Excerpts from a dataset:
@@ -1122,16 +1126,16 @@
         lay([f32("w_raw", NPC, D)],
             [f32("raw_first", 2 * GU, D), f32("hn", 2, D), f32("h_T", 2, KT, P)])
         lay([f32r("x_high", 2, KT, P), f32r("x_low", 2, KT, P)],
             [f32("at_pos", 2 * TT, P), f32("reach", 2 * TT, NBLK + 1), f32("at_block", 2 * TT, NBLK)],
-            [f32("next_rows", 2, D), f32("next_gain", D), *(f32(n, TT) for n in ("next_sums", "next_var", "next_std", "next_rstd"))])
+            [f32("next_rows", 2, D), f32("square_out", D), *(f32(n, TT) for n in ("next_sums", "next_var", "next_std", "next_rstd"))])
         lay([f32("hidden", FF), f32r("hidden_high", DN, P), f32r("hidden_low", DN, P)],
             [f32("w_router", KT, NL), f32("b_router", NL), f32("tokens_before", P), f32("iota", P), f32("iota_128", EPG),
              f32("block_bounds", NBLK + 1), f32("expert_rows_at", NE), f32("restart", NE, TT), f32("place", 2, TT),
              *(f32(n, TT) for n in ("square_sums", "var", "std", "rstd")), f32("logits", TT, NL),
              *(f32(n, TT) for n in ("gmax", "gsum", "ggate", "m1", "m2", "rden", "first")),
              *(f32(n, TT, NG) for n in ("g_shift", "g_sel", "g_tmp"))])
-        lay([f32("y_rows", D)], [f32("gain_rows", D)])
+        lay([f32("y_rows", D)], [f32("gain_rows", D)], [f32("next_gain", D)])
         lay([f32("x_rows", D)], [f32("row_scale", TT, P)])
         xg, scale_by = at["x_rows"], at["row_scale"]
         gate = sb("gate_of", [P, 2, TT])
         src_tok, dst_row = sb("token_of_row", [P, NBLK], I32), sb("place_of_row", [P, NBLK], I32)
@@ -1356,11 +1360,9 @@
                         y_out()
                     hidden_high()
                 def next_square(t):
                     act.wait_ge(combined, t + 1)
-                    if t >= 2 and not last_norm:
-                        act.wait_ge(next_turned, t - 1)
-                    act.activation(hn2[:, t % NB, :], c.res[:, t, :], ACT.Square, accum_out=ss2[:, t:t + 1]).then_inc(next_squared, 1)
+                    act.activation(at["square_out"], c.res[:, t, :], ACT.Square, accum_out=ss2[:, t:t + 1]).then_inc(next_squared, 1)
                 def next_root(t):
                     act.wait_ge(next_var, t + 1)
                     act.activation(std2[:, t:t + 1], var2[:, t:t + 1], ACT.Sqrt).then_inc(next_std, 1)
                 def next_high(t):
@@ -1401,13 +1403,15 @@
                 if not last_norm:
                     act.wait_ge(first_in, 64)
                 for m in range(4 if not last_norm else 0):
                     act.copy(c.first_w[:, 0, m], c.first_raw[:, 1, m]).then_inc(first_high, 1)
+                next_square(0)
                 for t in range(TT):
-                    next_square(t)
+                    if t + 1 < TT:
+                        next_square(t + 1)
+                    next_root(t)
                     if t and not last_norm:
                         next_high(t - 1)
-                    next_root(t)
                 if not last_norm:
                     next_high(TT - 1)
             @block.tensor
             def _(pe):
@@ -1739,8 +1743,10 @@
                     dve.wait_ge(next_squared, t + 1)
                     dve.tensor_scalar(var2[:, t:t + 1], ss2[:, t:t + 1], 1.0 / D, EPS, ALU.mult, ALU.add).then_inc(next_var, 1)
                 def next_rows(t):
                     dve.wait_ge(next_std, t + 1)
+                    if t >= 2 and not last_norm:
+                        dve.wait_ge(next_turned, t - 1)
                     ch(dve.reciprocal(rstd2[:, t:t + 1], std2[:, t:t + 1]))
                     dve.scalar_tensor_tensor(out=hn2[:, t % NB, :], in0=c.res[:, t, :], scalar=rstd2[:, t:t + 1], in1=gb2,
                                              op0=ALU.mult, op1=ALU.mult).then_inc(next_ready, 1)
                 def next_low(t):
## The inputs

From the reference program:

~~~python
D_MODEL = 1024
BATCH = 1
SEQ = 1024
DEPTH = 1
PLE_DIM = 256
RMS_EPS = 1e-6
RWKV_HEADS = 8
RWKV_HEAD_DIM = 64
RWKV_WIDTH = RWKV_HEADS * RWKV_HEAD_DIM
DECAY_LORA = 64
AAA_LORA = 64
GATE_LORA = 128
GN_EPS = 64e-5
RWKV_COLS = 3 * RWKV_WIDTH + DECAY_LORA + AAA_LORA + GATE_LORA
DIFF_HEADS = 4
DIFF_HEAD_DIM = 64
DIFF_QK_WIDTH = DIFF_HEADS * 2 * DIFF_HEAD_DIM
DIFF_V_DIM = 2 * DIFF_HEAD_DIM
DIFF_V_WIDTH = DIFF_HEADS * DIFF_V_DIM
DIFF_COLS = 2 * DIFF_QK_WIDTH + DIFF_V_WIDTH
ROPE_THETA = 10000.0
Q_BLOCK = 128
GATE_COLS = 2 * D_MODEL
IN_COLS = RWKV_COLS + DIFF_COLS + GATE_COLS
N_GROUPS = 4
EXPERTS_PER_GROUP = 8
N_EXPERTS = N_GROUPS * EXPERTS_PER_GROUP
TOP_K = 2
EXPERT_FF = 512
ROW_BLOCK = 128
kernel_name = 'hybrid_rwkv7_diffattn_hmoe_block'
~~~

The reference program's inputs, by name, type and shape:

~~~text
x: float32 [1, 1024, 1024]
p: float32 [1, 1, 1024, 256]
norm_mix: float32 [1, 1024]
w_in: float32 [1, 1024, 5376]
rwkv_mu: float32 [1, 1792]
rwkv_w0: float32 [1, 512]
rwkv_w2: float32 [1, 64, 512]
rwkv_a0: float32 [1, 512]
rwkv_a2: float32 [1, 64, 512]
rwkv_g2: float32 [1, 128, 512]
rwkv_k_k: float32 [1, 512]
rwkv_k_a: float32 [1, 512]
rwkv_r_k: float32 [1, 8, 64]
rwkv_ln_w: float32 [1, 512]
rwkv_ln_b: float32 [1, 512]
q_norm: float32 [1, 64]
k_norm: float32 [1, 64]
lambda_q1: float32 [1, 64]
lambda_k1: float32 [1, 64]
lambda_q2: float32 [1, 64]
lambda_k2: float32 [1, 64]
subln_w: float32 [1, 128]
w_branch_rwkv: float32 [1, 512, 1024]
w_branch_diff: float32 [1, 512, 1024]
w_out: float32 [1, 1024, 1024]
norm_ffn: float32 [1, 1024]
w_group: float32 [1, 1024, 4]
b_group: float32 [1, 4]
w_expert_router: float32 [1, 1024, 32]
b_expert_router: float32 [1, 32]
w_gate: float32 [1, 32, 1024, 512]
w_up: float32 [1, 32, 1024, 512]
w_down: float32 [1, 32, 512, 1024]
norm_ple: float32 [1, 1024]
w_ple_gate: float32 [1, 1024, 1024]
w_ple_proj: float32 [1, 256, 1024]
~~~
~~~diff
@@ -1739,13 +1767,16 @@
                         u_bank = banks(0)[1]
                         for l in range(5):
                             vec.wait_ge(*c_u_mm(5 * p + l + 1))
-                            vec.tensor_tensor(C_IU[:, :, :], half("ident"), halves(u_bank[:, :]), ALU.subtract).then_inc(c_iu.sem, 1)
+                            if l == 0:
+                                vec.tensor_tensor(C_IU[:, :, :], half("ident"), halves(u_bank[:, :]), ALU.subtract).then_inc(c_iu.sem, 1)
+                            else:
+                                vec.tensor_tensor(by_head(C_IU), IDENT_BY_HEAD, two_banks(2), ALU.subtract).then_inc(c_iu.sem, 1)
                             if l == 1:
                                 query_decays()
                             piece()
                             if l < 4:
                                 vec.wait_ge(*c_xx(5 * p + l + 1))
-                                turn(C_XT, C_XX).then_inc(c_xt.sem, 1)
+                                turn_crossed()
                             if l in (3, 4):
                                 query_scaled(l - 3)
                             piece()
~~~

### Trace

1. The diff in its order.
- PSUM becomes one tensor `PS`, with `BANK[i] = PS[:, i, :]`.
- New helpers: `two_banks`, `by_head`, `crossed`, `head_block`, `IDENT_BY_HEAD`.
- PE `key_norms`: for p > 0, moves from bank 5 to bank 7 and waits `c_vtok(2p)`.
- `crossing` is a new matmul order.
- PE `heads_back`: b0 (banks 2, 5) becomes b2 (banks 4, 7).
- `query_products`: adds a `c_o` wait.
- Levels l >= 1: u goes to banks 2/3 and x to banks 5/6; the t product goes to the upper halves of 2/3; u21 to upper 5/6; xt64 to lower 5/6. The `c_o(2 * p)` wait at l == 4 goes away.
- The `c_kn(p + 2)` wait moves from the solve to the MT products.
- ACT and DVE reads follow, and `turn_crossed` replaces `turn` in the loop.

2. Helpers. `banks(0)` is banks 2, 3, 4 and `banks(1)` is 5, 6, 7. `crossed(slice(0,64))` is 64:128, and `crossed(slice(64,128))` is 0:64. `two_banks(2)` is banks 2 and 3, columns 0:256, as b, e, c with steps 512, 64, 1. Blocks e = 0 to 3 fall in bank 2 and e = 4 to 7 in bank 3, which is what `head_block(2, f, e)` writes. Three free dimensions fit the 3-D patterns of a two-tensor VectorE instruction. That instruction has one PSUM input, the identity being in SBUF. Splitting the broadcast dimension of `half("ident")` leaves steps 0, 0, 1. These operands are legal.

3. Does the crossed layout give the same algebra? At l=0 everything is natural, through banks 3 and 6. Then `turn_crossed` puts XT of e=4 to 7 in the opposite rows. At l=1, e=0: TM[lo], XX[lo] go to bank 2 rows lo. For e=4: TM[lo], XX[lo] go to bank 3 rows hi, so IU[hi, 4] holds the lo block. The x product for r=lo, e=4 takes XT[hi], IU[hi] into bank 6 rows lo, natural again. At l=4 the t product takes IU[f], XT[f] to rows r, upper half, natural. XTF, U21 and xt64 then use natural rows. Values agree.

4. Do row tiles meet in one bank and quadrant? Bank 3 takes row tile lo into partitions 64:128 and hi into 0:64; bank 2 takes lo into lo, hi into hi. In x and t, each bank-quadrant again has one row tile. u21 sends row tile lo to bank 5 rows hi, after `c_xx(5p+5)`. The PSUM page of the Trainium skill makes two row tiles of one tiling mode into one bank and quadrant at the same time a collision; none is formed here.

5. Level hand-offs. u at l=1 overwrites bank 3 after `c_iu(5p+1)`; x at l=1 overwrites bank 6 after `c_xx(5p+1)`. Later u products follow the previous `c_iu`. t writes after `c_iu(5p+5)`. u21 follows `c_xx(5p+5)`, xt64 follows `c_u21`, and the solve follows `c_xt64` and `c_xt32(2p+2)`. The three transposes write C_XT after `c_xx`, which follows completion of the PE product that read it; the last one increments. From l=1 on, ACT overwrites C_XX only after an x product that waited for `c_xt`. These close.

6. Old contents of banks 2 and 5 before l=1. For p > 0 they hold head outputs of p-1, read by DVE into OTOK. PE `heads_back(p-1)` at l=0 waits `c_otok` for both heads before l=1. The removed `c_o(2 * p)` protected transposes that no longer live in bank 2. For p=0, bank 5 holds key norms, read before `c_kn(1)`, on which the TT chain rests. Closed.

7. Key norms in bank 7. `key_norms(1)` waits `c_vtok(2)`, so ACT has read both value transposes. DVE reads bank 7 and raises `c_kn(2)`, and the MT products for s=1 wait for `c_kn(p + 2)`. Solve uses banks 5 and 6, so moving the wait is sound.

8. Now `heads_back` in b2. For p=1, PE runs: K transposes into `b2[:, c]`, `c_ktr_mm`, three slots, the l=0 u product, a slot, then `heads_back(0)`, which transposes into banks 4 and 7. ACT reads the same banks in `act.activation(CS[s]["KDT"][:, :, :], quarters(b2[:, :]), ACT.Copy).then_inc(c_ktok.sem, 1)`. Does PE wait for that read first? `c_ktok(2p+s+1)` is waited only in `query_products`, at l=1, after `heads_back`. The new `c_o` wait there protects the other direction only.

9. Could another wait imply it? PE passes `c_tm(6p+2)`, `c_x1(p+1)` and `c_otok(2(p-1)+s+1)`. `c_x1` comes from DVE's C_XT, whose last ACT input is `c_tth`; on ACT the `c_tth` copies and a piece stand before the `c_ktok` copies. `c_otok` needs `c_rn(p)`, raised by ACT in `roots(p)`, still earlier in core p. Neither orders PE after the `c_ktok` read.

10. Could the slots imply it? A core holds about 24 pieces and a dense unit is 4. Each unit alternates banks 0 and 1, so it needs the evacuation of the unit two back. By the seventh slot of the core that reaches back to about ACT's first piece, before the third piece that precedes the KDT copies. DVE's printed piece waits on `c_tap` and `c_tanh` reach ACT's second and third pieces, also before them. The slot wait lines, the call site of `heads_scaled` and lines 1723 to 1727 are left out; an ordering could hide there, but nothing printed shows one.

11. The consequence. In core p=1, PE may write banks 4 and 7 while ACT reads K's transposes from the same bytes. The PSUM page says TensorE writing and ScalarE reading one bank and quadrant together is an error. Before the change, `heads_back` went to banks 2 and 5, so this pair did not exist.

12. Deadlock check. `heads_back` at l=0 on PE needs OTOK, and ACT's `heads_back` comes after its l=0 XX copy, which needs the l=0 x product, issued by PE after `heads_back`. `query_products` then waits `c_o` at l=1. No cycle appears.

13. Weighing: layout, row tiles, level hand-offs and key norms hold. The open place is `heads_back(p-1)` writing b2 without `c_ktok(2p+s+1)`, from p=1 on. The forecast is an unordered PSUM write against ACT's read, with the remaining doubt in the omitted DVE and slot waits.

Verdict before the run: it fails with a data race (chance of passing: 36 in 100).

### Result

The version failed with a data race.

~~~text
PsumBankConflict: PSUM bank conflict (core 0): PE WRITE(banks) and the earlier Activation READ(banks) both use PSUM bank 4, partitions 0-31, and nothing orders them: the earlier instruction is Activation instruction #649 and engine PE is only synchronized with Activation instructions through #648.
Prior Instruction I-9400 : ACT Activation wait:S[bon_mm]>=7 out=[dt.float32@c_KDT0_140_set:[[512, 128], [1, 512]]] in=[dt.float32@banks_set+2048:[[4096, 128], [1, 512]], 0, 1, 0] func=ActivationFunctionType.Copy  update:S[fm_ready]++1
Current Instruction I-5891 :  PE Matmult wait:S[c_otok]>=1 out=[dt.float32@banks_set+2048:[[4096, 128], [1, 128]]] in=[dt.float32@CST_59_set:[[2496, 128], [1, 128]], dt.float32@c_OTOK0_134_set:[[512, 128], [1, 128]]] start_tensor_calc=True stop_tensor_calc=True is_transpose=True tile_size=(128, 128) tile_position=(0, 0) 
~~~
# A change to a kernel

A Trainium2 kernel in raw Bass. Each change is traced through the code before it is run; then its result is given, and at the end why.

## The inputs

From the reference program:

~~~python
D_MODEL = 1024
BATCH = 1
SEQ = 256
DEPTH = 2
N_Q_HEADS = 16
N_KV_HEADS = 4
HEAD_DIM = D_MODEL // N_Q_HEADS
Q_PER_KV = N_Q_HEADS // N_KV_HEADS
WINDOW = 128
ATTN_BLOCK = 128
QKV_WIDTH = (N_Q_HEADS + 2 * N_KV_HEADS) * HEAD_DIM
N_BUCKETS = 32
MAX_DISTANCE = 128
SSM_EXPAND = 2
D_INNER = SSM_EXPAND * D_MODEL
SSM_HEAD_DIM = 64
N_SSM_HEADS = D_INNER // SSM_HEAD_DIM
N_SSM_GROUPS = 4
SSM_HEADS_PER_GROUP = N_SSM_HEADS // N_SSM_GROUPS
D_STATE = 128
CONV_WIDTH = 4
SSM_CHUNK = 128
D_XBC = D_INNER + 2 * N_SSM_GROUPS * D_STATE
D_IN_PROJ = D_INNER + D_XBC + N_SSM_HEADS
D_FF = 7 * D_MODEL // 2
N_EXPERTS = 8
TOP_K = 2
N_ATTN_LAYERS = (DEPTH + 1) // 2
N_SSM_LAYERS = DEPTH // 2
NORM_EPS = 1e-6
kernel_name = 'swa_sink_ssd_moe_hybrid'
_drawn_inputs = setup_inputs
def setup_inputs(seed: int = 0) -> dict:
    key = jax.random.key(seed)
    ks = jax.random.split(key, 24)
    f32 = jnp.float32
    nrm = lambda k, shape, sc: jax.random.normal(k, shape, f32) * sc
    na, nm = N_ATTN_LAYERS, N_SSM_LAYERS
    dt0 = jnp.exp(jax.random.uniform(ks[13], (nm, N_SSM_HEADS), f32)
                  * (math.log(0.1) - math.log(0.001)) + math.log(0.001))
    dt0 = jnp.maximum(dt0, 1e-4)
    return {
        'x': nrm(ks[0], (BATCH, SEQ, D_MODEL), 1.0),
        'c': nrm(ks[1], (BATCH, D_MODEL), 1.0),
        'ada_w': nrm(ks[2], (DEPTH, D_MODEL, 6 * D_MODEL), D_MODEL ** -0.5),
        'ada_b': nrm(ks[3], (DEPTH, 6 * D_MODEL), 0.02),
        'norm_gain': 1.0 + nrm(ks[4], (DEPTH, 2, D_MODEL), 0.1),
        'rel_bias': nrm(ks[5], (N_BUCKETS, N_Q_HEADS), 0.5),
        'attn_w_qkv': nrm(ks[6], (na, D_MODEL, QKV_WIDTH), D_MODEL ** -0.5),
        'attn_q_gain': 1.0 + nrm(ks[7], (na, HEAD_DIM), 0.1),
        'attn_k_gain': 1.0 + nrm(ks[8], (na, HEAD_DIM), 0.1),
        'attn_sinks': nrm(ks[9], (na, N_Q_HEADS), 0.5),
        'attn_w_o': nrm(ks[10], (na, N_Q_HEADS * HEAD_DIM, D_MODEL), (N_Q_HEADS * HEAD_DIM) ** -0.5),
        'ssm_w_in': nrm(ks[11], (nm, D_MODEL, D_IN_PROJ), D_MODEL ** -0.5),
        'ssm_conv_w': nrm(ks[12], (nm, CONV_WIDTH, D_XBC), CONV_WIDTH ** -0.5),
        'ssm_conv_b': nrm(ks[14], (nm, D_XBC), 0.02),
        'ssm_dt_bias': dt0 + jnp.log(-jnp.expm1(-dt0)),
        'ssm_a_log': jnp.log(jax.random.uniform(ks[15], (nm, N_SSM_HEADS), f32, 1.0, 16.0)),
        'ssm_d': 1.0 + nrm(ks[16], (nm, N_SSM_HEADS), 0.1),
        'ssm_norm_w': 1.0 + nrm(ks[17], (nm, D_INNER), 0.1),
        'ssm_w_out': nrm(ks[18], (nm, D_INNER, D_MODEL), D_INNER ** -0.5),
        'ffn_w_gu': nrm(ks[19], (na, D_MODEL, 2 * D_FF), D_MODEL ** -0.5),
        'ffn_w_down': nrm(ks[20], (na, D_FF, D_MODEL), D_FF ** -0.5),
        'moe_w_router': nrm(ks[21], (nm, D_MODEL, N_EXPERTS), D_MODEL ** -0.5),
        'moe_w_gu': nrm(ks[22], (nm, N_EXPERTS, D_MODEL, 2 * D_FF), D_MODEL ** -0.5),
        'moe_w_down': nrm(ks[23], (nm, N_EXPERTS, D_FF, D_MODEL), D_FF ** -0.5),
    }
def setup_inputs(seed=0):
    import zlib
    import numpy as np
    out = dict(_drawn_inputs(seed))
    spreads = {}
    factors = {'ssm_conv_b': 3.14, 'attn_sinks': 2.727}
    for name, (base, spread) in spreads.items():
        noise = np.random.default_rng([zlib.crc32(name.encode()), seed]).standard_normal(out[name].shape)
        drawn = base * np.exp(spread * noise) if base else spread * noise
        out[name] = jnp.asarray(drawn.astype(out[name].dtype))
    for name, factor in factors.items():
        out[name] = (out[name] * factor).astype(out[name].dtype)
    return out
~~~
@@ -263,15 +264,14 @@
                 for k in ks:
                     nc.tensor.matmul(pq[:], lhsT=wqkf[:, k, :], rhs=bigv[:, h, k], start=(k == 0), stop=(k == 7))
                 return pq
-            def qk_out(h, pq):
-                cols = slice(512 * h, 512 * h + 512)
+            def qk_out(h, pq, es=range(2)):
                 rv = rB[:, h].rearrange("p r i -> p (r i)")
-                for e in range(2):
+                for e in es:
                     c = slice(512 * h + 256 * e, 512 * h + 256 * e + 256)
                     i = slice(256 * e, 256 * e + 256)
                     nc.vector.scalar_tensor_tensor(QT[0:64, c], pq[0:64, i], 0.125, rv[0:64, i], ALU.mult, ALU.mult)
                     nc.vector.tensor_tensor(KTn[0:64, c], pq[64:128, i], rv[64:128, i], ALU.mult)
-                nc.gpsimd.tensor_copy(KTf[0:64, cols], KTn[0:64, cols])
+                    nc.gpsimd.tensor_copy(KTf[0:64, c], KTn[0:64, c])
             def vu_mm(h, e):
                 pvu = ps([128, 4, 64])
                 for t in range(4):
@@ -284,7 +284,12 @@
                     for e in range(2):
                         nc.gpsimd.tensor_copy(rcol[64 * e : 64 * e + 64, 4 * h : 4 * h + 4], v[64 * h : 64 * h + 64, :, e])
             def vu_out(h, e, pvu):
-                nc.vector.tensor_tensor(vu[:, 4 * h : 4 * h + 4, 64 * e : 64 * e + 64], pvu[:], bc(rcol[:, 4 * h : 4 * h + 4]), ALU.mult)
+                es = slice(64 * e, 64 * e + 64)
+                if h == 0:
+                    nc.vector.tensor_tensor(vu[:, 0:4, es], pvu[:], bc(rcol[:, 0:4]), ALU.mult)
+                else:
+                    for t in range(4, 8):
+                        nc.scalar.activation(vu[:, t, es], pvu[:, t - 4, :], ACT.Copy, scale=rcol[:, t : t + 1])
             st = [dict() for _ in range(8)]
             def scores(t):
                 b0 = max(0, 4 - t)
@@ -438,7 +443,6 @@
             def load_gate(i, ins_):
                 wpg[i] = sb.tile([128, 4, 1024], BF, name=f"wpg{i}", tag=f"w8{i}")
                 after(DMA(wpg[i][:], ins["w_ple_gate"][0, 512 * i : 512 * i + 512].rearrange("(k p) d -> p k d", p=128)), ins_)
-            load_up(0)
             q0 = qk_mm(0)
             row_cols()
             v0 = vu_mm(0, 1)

Assignment → Among the lines above, list those that contain the word "earlier".

Reply →
9. Could another wait imply it? PE passes `c_tm(6p+2)`, `c_x1(p+1)` and `c_otok(2(p-1)+s+1)`. `c_x1` comes from DVE's C_XT, whose last ACT input is `c_tth`; on ACT the `c_tth` copies and a piece stand before the `c_ktok` copies. `c_otok` needs `c_rn(p)`, raised by ACT in `roots(p)`, still earlier in core p. Neither orders PE after the `c_ktok` read.
PsumBankConflict: PSUM bank conflict (core 0): PE WRITE(banks) and the earlier Activation READ(banks) both use PSUM bank 4, partitions 0-31, and nothing orders them: the earlier instruction is Activation instruction #649 and engine PE is only synchronized with Activation instructions through #648.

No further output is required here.